__TASK DIRECTIONS__
Exactly the lines from the opening of the records through the line containing "1): used(LAST) +" should be copied, with both included.

__DATA LISTING__
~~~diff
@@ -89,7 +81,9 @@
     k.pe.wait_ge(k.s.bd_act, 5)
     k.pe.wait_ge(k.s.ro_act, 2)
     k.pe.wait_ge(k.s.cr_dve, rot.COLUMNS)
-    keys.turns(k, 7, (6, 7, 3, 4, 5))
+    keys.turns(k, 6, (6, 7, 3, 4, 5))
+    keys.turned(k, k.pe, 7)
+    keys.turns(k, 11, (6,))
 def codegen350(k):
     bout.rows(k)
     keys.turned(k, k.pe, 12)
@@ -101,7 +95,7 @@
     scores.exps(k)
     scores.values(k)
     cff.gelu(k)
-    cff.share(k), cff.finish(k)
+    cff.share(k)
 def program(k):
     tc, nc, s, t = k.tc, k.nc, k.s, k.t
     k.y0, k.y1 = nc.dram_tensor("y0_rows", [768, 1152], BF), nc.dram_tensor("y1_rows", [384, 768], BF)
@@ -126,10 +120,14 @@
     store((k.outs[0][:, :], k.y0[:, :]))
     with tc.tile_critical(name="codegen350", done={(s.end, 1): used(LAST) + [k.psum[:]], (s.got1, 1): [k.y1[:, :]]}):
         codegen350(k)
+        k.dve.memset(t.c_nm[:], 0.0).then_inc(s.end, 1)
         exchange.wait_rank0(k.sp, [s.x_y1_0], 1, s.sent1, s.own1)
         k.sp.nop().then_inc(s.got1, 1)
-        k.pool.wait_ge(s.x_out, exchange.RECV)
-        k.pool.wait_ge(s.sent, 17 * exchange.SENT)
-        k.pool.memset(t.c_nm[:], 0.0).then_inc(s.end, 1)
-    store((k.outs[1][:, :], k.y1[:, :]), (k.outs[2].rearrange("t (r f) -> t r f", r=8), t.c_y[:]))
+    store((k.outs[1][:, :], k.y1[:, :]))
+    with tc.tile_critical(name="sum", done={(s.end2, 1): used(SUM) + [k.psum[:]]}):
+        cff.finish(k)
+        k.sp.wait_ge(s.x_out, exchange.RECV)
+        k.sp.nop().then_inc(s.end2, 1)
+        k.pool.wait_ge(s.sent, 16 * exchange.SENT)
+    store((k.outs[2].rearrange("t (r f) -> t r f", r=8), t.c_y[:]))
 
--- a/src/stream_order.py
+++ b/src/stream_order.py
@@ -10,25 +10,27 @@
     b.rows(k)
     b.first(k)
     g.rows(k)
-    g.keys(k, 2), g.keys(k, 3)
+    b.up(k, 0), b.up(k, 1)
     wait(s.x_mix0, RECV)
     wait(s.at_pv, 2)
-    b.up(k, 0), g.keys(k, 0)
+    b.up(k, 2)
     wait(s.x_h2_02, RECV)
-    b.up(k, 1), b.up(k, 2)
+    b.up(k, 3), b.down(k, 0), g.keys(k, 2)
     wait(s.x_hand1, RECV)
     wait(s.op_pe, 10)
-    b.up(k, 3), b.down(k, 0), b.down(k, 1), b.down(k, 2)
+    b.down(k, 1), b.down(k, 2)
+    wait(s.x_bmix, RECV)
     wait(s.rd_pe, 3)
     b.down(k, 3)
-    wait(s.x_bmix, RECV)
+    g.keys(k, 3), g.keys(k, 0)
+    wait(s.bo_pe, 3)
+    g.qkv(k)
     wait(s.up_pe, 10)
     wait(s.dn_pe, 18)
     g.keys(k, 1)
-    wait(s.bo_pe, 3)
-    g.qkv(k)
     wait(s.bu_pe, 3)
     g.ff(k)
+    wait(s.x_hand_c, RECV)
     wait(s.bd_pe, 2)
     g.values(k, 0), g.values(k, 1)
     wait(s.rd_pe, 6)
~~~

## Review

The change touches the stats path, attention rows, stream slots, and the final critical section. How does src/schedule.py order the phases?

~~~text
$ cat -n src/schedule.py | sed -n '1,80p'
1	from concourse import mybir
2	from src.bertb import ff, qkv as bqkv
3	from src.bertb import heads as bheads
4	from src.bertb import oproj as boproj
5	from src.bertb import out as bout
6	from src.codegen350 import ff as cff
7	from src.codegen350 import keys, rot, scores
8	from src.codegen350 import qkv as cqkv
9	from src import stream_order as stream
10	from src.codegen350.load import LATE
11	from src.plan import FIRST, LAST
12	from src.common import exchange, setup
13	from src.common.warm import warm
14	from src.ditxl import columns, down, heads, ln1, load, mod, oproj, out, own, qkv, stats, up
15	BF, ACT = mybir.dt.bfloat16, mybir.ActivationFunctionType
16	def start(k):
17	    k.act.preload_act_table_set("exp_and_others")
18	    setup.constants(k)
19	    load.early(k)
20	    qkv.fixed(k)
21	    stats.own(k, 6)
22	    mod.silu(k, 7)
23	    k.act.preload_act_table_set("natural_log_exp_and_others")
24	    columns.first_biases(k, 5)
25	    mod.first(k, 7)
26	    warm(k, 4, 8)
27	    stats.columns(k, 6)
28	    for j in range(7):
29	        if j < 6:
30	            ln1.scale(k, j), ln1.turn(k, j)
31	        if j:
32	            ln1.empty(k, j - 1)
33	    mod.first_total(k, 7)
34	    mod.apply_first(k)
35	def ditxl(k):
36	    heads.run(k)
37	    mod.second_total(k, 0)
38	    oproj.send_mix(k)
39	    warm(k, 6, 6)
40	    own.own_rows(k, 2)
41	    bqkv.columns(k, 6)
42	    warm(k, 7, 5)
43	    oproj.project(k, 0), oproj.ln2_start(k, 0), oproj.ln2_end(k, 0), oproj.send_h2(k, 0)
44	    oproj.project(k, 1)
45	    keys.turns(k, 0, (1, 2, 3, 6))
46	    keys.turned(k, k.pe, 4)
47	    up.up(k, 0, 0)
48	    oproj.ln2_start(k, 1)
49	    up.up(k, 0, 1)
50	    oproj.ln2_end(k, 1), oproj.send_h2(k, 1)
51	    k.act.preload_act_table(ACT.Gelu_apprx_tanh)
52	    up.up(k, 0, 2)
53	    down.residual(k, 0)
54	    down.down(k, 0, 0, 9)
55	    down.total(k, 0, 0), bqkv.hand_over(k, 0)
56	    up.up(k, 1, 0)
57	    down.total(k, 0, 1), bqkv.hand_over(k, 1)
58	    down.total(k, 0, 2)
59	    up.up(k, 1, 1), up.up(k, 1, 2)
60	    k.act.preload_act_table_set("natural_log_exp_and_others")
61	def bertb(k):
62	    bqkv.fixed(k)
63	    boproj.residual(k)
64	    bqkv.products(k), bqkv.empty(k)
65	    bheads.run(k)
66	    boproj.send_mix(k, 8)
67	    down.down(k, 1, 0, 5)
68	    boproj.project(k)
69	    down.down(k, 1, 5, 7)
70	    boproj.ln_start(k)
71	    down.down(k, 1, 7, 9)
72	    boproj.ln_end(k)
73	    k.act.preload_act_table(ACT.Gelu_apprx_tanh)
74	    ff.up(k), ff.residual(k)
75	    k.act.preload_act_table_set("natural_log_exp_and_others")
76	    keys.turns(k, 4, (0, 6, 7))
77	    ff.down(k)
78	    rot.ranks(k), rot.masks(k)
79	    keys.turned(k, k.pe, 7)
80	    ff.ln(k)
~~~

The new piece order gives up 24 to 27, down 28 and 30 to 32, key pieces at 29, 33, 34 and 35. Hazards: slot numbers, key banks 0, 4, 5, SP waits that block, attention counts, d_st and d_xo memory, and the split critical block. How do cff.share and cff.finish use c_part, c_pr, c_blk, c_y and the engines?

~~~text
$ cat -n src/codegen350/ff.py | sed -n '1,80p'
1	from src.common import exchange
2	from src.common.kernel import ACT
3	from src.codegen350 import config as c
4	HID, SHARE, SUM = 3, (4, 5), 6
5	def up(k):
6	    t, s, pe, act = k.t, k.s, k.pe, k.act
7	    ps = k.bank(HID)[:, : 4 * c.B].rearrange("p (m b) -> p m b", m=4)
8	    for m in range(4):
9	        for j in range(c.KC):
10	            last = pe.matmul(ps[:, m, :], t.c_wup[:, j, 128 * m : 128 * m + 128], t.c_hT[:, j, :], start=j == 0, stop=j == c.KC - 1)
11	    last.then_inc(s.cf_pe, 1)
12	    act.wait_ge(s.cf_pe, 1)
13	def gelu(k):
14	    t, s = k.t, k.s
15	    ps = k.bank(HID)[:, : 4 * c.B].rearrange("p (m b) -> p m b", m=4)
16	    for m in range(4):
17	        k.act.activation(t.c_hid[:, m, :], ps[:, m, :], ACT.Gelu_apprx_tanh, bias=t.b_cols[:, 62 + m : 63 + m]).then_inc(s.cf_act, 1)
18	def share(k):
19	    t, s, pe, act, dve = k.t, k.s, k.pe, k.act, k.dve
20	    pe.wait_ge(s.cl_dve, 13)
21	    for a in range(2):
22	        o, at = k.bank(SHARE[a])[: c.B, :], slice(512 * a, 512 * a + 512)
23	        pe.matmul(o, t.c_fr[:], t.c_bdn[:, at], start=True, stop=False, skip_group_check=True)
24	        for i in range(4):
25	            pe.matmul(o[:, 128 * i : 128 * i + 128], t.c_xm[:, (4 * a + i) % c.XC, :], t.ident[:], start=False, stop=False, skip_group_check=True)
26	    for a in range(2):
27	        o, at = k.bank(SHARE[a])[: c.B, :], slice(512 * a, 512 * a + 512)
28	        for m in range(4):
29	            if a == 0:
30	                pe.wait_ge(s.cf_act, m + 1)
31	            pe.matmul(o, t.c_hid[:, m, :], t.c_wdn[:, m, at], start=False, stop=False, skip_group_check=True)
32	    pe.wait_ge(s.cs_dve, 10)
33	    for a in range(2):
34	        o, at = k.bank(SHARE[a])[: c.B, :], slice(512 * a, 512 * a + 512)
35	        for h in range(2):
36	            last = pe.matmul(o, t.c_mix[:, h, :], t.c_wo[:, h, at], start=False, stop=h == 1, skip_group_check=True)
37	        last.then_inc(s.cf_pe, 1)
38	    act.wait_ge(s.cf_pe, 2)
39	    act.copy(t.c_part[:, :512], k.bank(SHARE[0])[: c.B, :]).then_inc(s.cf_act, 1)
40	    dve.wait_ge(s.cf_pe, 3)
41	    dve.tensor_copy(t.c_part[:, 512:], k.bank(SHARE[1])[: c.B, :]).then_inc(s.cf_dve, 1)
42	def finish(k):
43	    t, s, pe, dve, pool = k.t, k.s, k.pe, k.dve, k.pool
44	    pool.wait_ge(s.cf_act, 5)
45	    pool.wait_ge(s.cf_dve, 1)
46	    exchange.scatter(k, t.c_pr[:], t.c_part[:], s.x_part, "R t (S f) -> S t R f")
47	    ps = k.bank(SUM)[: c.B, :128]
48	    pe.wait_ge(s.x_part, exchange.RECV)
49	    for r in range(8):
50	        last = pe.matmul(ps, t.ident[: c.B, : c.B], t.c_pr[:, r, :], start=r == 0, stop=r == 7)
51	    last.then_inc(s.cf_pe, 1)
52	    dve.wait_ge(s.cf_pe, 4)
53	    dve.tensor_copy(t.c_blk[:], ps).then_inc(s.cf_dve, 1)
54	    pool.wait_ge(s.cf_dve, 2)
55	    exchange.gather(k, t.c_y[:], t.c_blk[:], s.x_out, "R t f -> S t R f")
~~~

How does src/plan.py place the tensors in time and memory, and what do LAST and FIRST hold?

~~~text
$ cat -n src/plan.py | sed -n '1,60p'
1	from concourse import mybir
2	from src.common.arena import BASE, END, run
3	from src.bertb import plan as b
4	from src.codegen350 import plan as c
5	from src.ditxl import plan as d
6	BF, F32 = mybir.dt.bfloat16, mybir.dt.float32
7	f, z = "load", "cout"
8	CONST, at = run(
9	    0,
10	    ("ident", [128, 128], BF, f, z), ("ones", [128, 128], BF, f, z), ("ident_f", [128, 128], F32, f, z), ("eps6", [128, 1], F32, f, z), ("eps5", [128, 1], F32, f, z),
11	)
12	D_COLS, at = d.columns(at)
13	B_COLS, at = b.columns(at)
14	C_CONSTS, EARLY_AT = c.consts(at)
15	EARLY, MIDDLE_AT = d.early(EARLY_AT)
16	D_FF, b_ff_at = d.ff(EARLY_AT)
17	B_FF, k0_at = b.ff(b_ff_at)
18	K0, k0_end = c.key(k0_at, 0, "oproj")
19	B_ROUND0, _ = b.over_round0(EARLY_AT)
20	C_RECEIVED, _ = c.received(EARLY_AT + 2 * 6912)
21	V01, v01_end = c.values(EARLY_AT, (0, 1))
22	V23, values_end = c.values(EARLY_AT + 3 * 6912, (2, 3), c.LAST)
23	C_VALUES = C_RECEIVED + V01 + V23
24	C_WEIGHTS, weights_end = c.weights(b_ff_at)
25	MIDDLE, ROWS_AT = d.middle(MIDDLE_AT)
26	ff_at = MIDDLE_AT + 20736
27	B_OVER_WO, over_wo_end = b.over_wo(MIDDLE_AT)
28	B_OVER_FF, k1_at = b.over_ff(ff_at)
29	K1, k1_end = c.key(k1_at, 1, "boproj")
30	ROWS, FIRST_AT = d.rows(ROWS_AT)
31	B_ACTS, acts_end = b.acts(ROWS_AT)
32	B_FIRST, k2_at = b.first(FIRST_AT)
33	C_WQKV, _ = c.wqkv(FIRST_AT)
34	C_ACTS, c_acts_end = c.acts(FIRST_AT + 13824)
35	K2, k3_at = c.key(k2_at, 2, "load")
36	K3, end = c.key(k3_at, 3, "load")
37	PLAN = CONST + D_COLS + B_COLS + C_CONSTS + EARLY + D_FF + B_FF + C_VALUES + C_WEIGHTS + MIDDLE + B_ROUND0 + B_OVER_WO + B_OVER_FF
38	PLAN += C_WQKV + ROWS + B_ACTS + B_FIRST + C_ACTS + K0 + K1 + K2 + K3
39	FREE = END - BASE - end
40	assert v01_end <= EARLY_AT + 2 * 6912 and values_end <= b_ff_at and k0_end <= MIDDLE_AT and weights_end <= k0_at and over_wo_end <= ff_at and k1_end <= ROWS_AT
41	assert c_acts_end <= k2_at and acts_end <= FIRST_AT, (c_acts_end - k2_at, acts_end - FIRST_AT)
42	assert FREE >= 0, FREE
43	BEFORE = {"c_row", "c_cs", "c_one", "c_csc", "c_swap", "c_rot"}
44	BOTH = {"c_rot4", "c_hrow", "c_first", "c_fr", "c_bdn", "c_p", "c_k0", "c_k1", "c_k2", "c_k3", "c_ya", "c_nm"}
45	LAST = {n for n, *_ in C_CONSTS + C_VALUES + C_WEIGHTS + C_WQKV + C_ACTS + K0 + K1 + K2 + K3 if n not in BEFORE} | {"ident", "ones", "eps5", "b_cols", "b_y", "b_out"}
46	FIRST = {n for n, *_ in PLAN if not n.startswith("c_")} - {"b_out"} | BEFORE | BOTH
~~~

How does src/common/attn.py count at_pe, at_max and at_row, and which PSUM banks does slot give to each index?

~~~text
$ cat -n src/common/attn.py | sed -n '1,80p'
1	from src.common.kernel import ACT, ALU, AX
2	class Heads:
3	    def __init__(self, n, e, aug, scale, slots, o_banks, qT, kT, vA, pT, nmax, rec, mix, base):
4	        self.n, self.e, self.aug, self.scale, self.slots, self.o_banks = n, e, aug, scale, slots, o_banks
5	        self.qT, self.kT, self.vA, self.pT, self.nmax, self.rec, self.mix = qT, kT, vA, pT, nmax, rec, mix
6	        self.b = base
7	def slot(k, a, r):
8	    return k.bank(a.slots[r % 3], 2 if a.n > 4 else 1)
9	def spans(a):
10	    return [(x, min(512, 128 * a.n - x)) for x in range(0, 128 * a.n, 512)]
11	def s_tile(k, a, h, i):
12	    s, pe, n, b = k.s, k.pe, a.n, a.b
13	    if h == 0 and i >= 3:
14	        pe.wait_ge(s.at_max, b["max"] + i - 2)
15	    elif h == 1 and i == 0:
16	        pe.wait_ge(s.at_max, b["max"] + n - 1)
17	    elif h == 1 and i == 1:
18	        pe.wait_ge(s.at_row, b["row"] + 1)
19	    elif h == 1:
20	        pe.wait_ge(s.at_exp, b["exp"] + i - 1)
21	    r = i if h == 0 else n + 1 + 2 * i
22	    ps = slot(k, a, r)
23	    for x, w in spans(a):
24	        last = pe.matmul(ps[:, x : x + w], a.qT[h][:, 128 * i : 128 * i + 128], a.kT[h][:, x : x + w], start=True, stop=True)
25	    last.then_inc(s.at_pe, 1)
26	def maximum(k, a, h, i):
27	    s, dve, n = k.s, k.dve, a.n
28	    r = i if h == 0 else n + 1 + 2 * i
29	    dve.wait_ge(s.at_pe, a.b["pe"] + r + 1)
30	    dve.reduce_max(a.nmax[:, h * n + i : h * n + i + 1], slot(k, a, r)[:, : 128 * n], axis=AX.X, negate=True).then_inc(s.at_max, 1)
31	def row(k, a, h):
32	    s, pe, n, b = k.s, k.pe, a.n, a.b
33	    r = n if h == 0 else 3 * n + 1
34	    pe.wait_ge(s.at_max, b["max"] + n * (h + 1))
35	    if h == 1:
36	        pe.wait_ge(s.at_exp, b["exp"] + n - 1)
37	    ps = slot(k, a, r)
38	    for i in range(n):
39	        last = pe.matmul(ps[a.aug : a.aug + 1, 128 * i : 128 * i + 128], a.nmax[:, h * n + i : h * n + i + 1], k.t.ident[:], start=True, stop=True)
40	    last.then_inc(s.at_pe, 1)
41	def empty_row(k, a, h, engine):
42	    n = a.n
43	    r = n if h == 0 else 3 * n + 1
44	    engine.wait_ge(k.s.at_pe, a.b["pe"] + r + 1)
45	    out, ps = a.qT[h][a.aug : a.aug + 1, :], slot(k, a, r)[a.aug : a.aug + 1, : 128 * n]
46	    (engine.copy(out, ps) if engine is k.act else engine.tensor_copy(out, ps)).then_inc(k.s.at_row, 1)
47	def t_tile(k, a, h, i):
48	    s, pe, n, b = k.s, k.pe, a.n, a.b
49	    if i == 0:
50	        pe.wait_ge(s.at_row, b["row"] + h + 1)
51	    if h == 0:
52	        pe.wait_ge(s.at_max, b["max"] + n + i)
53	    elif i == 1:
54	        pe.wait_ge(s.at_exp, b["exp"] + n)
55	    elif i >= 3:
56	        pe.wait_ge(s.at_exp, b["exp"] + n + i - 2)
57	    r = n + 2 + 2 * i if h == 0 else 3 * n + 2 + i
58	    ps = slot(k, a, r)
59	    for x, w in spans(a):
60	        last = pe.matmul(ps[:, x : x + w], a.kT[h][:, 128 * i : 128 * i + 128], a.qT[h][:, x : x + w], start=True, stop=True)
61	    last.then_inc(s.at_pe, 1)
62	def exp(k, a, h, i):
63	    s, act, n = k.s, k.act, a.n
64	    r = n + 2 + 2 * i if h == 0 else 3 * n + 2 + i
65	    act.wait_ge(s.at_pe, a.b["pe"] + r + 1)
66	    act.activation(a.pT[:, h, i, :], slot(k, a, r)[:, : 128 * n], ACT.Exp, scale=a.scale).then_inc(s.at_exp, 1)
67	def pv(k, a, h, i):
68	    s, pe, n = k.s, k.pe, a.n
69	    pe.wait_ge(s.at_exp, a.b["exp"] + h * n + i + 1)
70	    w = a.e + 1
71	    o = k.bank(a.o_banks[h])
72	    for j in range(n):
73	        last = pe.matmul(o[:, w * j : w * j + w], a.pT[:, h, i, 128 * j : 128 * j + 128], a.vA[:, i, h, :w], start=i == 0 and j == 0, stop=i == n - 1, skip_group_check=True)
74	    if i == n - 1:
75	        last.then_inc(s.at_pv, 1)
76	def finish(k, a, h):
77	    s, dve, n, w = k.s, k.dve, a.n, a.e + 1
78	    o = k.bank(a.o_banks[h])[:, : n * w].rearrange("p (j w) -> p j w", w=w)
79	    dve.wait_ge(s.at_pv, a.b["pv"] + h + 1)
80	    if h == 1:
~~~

__REPLY__
~~~diff
@@ -89,7 +81,9 @@
     k.pe.wait_ge(k.s.bd_act, 5)
     k.pe.wait_ge(k.s.ro_act, 2)
     k.pe.wait_ge(k.s.cr_dve, rot.COLUMNS)
-    keys.turns(k, 7, (6, 7, 3, 4, 5))
+    keys.turns(k, 6, (6, 7, 3, 4, 5))
+    keys.turned(k, k.pe, 7)
+    keys.turns(k, 11, (6,))
 def codegen350(k):
     bout.rows(k)
     keys.turned(k, k.pe, 12)
@@ -101,7 +95,7 @@
     scores.exps(k)
     scores.values(k)
     cff.gelu(k)
-    cff.share(k), cff.finish(k)
+    cff.share(k)
 def program(k):
     tc, nc, s, t = k.tc, k.nc, k.s, k.t
     k.y0, k.y1 = nc.dram_tensor("y0_rows", [768, 1152], BF), nc.dram_tensor("y1_rows", [384, 768], BF)
@@ -126,10 +120,14 @@
     store((k.outs[0][:, :], k.y0[:, :]))
     with tc.tile_critical(name="codegen350", done={(s.end, 1): used(LAST) + [k.psum[:]], (s.got1, 1): [k.y1[:, :]]}):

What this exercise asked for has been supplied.